-- Opening Marker --
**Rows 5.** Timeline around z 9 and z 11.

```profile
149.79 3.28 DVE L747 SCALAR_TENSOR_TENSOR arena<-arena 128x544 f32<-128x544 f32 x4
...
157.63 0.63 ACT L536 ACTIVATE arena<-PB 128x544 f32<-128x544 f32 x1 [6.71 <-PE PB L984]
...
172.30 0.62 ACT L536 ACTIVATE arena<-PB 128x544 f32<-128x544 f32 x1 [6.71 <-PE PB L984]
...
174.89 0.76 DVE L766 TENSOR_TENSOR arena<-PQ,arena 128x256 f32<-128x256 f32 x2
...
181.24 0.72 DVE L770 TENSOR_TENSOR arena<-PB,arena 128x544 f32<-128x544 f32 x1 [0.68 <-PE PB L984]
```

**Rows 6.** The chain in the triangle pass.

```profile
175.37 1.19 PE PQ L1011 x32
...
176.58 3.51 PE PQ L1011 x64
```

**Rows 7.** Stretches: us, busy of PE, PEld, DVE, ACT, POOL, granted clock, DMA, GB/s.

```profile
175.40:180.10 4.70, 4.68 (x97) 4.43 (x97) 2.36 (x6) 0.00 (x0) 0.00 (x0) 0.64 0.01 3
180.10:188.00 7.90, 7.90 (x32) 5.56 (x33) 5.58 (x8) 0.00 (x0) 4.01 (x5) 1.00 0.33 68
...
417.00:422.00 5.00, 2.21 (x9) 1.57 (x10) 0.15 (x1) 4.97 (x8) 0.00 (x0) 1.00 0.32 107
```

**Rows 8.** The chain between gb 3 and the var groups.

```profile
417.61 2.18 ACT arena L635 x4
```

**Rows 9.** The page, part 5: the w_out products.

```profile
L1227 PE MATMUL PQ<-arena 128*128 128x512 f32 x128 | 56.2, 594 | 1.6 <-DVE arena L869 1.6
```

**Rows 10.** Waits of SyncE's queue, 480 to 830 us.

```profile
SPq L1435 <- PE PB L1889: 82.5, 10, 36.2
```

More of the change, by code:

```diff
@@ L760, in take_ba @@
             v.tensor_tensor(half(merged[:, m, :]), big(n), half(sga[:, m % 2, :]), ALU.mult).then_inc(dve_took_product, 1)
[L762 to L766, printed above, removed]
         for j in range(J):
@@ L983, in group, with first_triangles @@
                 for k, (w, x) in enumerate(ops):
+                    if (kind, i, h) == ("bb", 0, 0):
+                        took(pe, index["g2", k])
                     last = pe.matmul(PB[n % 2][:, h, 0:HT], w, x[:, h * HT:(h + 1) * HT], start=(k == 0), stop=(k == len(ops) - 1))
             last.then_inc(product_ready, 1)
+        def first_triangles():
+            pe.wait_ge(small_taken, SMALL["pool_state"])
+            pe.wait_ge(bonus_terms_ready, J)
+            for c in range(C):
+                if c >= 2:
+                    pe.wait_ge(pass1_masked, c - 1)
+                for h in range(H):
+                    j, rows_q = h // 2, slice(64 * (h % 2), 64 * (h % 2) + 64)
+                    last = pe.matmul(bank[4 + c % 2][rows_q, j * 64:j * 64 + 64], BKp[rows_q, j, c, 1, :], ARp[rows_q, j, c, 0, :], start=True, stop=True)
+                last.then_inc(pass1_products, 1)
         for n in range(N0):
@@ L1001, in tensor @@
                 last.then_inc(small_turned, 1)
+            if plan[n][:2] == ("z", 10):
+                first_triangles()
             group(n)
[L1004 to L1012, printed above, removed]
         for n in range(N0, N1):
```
-- Closing Marker --
◆ Exercise goal ◆
Your job is to return all lines above that hold the word "removed".

◆ Response ◆
[L762 to L766, printed above, removed]
[L1004 to L1012, printed above, removed]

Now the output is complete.